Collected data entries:
#####

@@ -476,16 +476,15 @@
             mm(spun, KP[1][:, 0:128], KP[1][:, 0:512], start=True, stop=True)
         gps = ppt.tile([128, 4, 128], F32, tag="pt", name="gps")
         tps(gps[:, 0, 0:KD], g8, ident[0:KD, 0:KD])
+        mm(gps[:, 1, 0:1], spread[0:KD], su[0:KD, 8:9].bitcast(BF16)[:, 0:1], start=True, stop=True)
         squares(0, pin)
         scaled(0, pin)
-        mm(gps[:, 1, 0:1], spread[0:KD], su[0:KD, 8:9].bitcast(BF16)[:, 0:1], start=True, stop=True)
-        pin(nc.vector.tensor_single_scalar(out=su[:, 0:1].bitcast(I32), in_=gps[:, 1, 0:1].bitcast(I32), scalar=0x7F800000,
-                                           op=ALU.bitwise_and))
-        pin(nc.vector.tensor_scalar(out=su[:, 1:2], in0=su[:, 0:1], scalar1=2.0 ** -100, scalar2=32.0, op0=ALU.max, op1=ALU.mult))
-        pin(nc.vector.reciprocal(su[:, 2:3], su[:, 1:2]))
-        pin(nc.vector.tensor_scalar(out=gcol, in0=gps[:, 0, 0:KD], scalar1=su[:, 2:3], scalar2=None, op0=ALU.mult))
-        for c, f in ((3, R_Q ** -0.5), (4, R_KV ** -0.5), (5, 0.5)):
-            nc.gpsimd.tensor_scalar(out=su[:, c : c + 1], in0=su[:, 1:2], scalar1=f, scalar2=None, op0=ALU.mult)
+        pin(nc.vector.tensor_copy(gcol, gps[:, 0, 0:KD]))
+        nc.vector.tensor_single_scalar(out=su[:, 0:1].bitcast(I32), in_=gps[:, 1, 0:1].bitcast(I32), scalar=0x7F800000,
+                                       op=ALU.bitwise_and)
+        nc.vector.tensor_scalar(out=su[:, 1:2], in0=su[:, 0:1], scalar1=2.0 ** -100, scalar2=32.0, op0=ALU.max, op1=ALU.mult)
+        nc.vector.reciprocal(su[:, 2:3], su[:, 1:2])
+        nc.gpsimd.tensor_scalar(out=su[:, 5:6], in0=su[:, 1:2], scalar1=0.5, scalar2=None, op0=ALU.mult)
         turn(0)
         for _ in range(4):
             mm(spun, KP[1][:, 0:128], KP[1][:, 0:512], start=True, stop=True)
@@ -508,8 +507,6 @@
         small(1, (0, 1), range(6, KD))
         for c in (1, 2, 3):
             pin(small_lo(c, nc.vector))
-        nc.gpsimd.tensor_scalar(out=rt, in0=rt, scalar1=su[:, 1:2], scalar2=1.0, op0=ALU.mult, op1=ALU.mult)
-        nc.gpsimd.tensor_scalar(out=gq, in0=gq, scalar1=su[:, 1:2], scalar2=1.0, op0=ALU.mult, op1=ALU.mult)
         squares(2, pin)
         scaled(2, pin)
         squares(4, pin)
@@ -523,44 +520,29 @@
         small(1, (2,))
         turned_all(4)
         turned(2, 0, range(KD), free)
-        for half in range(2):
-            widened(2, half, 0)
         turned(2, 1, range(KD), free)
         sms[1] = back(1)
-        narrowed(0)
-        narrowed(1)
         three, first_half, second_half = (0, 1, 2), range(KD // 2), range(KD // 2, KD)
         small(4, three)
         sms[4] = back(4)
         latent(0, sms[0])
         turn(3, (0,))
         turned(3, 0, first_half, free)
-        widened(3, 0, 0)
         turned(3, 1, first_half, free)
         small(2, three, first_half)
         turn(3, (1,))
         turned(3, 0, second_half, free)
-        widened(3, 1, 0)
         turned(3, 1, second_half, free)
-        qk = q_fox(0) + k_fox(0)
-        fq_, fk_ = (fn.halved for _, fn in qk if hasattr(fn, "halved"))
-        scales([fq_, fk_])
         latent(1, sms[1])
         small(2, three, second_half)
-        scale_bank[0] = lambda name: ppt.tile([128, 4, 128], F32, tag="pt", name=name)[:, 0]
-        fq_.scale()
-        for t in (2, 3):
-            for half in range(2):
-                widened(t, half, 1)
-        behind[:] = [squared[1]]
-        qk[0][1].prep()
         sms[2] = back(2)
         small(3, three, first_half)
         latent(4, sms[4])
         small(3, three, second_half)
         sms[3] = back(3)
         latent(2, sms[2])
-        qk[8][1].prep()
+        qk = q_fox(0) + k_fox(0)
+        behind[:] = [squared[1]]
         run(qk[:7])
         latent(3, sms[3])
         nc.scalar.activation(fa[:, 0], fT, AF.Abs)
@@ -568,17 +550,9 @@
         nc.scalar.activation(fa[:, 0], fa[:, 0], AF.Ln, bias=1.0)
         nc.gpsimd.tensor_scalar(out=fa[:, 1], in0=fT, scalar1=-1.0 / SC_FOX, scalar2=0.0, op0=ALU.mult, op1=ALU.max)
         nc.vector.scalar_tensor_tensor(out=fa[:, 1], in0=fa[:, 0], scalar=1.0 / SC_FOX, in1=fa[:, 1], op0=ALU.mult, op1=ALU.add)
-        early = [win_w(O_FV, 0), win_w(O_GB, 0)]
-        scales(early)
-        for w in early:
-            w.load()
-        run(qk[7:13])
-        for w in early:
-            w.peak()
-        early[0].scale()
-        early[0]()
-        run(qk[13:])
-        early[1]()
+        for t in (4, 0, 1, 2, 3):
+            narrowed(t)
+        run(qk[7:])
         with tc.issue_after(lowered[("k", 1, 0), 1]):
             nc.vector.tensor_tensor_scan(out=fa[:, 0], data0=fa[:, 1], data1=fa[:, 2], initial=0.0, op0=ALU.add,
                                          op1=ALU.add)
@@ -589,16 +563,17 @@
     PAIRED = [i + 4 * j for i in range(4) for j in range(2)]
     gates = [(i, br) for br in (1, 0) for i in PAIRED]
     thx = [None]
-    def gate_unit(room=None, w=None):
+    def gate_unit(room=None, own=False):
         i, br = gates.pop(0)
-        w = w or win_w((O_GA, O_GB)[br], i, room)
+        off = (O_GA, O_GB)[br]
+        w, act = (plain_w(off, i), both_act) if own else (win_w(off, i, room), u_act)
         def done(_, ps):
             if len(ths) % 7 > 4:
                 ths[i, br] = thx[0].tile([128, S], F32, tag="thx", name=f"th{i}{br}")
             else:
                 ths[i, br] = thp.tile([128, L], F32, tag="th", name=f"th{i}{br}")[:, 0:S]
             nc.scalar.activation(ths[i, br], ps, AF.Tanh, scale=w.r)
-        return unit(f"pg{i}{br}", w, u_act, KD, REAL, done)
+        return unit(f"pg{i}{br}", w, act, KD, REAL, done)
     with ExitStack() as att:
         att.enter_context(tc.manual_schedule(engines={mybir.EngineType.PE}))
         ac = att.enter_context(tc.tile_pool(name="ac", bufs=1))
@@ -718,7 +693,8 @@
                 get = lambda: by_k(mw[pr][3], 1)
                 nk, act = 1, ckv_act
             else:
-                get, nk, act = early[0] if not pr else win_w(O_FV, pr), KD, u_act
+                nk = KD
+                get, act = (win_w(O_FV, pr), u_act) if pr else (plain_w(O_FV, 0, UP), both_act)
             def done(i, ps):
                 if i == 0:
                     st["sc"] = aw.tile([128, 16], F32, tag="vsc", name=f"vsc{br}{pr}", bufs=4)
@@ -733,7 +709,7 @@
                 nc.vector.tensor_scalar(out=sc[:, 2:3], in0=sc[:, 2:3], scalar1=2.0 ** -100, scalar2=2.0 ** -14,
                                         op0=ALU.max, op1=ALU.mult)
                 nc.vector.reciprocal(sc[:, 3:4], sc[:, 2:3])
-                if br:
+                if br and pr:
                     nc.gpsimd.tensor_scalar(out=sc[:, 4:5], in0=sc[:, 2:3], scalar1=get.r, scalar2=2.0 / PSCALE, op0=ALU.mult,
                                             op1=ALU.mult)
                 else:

#####

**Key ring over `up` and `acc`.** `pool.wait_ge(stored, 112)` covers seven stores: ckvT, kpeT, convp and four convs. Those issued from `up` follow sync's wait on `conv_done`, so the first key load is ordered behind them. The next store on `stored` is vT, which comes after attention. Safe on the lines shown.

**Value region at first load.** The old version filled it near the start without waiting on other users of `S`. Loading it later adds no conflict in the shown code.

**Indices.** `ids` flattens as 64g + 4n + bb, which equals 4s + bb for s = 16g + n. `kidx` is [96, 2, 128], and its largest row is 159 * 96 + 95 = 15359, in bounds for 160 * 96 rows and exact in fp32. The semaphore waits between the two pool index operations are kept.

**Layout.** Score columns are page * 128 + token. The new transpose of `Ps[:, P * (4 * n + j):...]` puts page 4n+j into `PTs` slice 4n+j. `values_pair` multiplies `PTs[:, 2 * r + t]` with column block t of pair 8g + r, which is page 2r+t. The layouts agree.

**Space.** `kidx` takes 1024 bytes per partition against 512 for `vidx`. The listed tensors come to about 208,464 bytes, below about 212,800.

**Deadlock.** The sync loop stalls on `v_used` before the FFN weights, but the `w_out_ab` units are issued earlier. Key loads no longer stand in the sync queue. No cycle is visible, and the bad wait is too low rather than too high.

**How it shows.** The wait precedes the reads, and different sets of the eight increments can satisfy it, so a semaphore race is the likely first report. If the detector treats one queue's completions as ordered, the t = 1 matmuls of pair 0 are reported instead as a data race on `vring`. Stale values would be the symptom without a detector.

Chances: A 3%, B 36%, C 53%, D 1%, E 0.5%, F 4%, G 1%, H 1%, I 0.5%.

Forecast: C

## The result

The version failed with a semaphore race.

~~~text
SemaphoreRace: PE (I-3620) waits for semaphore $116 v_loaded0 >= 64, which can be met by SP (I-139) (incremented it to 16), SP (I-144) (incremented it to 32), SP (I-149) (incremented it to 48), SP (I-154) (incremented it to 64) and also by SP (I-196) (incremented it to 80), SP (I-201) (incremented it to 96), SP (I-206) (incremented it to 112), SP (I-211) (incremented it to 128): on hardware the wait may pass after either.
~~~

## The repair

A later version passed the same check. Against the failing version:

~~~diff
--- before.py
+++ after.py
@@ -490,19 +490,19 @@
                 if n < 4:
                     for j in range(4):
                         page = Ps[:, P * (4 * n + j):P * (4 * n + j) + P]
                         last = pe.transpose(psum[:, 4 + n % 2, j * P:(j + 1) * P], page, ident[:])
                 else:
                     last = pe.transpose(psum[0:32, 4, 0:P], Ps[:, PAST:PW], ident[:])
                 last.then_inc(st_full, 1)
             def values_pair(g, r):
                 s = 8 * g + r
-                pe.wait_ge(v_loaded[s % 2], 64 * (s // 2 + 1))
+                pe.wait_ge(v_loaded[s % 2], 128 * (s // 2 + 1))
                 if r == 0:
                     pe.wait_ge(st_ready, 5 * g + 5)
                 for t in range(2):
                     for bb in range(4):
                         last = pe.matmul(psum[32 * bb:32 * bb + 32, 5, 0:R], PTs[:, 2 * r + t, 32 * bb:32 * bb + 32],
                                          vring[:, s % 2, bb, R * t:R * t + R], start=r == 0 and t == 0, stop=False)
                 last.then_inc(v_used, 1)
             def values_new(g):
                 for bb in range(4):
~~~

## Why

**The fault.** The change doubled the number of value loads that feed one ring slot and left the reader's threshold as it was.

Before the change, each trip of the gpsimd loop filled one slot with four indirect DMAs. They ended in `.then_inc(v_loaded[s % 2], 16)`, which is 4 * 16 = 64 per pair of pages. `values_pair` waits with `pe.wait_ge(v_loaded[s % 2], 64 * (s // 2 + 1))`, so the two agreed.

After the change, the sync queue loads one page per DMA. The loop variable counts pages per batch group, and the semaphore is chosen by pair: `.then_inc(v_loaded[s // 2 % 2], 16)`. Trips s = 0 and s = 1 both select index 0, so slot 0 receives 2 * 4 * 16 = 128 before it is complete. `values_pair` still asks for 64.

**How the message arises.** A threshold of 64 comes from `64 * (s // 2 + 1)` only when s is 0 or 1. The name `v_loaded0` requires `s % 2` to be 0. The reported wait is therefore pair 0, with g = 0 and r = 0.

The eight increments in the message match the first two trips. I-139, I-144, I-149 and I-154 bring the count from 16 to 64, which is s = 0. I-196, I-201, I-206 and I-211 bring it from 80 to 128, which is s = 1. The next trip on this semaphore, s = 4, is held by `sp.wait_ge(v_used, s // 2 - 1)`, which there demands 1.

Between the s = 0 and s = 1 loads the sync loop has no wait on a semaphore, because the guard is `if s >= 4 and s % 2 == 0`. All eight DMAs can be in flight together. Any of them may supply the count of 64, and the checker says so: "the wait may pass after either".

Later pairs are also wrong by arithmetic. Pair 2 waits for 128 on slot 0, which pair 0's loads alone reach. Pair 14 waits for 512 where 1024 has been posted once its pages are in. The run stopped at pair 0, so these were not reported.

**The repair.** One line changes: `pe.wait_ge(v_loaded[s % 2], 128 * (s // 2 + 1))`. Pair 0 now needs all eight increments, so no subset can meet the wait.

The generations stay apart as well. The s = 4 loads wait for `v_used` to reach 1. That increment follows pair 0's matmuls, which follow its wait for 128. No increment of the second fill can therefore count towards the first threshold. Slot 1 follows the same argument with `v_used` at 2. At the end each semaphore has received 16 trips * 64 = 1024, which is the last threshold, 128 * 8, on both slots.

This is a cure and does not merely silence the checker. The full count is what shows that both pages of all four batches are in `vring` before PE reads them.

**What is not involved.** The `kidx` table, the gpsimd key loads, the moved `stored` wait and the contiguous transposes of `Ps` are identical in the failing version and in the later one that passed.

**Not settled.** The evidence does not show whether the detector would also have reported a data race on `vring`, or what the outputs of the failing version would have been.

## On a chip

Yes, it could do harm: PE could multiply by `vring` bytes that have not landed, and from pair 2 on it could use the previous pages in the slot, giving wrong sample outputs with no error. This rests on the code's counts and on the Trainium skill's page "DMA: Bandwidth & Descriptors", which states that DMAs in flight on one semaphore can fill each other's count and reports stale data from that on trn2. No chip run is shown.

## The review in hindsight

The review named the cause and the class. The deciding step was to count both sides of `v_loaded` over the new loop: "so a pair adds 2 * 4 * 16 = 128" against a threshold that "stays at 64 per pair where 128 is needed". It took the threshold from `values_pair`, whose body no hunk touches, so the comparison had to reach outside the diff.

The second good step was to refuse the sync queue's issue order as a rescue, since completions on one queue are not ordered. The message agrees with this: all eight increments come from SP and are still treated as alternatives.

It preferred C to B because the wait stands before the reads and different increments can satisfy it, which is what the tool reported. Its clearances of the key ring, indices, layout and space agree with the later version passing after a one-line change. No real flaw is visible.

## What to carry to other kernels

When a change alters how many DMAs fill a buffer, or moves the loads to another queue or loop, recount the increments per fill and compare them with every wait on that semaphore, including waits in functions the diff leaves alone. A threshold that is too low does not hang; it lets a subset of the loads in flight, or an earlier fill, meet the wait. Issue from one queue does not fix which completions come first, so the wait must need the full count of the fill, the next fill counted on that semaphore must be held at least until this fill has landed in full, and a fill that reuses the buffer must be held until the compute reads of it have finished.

#####

[TO DO]
Retype the portion of the data above that starts on the line with "scalar1=f, scalar2=None, op0=ALU.mult)" and finishes on the line with "small(1, (0, 1), range(6, KD))", including both of those lines.

[SOLUTION TO THIS TASK]
-            nc.gpsimd.tensor_scalar(out=su[:, c : c + 1], in0=su[:, 1:2], scalar1=f, scalar2=None, op0=ALU.mult)
+        pin(nc.vector.tensor_copy(gcol, gps[:, 0, 0:KD]))
+        nc.vector.tensor_single_scalar(out=su[:, 0:1].bitcast(I32), in_=gps[:, 1, 0:1].bitcast(I32), scalar=0x7F800000,
+                                       op=ALU.bitwise_and)
+        nc.vector.tensor_scalar(out=su[:, 1:2], in0=su[:, 0:1], scalar1=2.0 ** -100, scalar2=32.0, op0=ALU.max, op1=ALU.mult)
+        nc.vector.reciprocal(su[:, 2:3], su[:, 1:2])
+        nc.gpsimd.tensor_scalar(out=su[:, 5:6], in0=su[:, 1:2], scalar1=0.5, scalar2=None, op0=ALU.mult)
         turn(0)
         for _ in range(4):
             mm(spun, KP[1][:, 0:128], KP[1][:, 0:512], start=True, stop=True)
@@ -508,8 +507,6 @@
         small(1, (0, 1), range(6, KD))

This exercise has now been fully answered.